INFORMATION:
-=-=-

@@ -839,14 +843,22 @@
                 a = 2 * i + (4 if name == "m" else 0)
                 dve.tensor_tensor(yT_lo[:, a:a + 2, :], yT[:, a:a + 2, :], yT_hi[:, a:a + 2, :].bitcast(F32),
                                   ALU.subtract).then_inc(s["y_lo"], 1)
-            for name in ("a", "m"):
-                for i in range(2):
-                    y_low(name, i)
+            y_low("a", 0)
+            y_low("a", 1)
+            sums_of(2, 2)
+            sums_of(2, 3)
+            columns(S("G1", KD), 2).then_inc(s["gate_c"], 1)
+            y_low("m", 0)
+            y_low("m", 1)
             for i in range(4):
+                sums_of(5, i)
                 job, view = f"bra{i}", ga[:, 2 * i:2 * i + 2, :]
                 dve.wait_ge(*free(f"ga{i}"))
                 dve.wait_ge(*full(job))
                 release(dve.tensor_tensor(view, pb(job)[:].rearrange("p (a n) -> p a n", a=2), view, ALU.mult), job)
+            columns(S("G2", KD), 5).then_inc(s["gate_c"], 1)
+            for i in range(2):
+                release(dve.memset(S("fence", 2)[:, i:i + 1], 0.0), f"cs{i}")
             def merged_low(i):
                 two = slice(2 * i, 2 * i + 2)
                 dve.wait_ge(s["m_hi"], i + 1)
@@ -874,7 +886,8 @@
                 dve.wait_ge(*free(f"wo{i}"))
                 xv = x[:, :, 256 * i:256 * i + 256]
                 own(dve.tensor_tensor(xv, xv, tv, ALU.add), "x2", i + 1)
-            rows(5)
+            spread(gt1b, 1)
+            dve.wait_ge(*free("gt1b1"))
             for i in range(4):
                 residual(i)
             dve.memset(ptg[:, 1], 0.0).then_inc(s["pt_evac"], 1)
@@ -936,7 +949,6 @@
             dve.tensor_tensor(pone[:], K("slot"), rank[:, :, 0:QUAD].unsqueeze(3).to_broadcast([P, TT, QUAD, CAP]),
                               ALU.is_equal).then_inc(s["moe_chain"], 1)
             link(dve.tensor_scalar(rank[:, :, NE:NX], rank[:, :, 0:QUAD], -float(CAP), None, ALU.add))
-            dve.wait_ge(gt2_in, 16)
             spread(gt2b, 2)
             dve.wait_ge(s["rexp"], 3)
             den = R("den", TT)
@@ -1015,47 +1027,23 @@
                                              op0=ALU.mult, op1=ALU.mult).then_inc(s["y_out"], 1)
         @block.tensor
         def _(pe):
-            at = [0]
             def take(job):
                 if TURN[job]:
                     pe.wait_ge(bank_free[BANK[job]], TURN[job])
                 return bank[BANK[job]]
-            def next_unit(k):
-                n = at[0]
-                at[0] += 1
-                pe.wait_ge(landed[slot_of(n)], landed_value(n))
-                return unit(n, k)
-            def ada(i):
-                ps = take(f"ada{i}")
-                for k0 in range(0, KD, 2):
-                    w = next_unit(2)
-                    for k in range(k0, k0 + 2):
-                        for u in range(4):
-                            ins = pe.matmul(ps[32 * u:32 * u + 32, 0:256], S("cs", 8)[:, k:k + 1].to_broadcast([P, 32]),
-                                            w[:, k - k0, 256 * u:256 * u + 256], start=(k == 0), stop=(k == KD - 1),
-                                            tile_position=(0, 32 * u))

-=-=-

EXERCISE DETAILS: Print every line of the material above exactly.

THE COMPLETED TASK:
@@ -839,14 +843,22 @@
                 a = 2 * i + (4 if name == "m" else 0)
                 dve.tensor_tensor(yT_lo[:, a:a + 2, :], yT[:, a:a + 2, :], yT_hi[:, a:a + 2, :].bitcast(F32),
                                   ALU.subtract).then_inc(s["y_lo"], 1)
-            for name in ("a", "m"):
-                for i in range(2):
-                    y_low(name, i)
+            y_low("a", 0)
+            y_low("a", 1)
+            sums_of(2, 2)
+            sums_of(2, 3)
+            columns(S("G1", KD), 2).then_inc(s["gate_c"], 1)
+            y_low("m", 0)
+            y_low("m", 1)
             for i in range(4):
+                sums_of(5, i)
                 job, view = f"bra{i}", ga[:, 2 * i:2 * i + 2, :]
                 dve.wait_ge(*free(f"ga{i}"))
                 dve.wait_ge(*full(job))
                 release(dve.tensor_tensor(view, pb(job)[:].rearrange("p (a n) -> p a n", a=2), view, ALU.mult), job)
+            columns(S("G2", KD), 5).then_inc(s["gate_c"], 1)
+            for i in range(2):
+                release(dve.memset(S("fence", 2)[:, i:i + 1], 0.0), f"cs{i}")
             def merged_low(i):
                 two = slice(2 * i, 2 * i + 2)
                 dve.wait_ge(s["m_hi"], i + 1)
@@ -874,7 +886,8 @@
                 dve.wait_ge(*free(f"wo{i}"))
                 xv = x[:, :, 256 * i:256 * i + 256]
                 own(dve.tensor_tensor(xv, xv, tv, ALU.add), "x2", i + 1)
-            rows(5)
+            spread(gt1b, 1)
+            dve.wait_ge(*free("gt1b1"))
             for i in range(4):
                 residual(i)
             dve.memset(ptg[:, 1], 0.0).then_inc(s["pt_evac"], 1)
@@ -936,7 +949,6 @@
             dve.tensor_tensor(pone[:], K("slot"), rank[:, :, 0:QUAD].unsqueeze(3).to_broadcast([P, TT, QUAD, CAP]),
                               ALU.is_equal).then_inc(s["moe_chain"], 1)
             link(dve.tensor_scalar(rank[:, :, NE:NX], rank[:, :, 0:QUAD], -float(CAP), None, ALU.add))
-            dve.wait_ge(gt2_in, 16)
             spread(gt2b, 2)
             dve.wait_ge(s["rexp"], 3)
             den = R("den", TT)
@@ -1015,47 +1027,23 @@
                                              op0=ALU.mult, op1=ALU.mult).then_inc(s["y_out"], 1)
         @block.tensor
         def _(pe):
-            at = [0]
             def take(job):
                 if TURN[job]:
                     pe.wait_ge(bank_free[BANK[job]], TURN[job])
                 return bank[BANK[job]]
-            def next_unit(k):
-                n = at[0]
-                at[0] += 1
-                pe.wait_ge(landed[slot_of(n)], landed_value(n))
-                return unit(n, k)
-            def ada(i):
-                ps = take(f"ada{i}")
-                for k0 in range(0, KD, 2):
-                    w = next_unit(2)
-                    for k in range(k0, k0 + 2):
-                        for u in range(4):
-                            ins = pe.matmul(ps[32 * u:32 * u + 32, 0:256], S("cs", 8)[:, k:k + 1].to_broadcast([P, 32]),
-                                            w[:, k - k0, 256 * u:256 * u + 256], start=(k == 0), stop=(k == KD - 1),
-                                            tile_position=(0, 32 * u))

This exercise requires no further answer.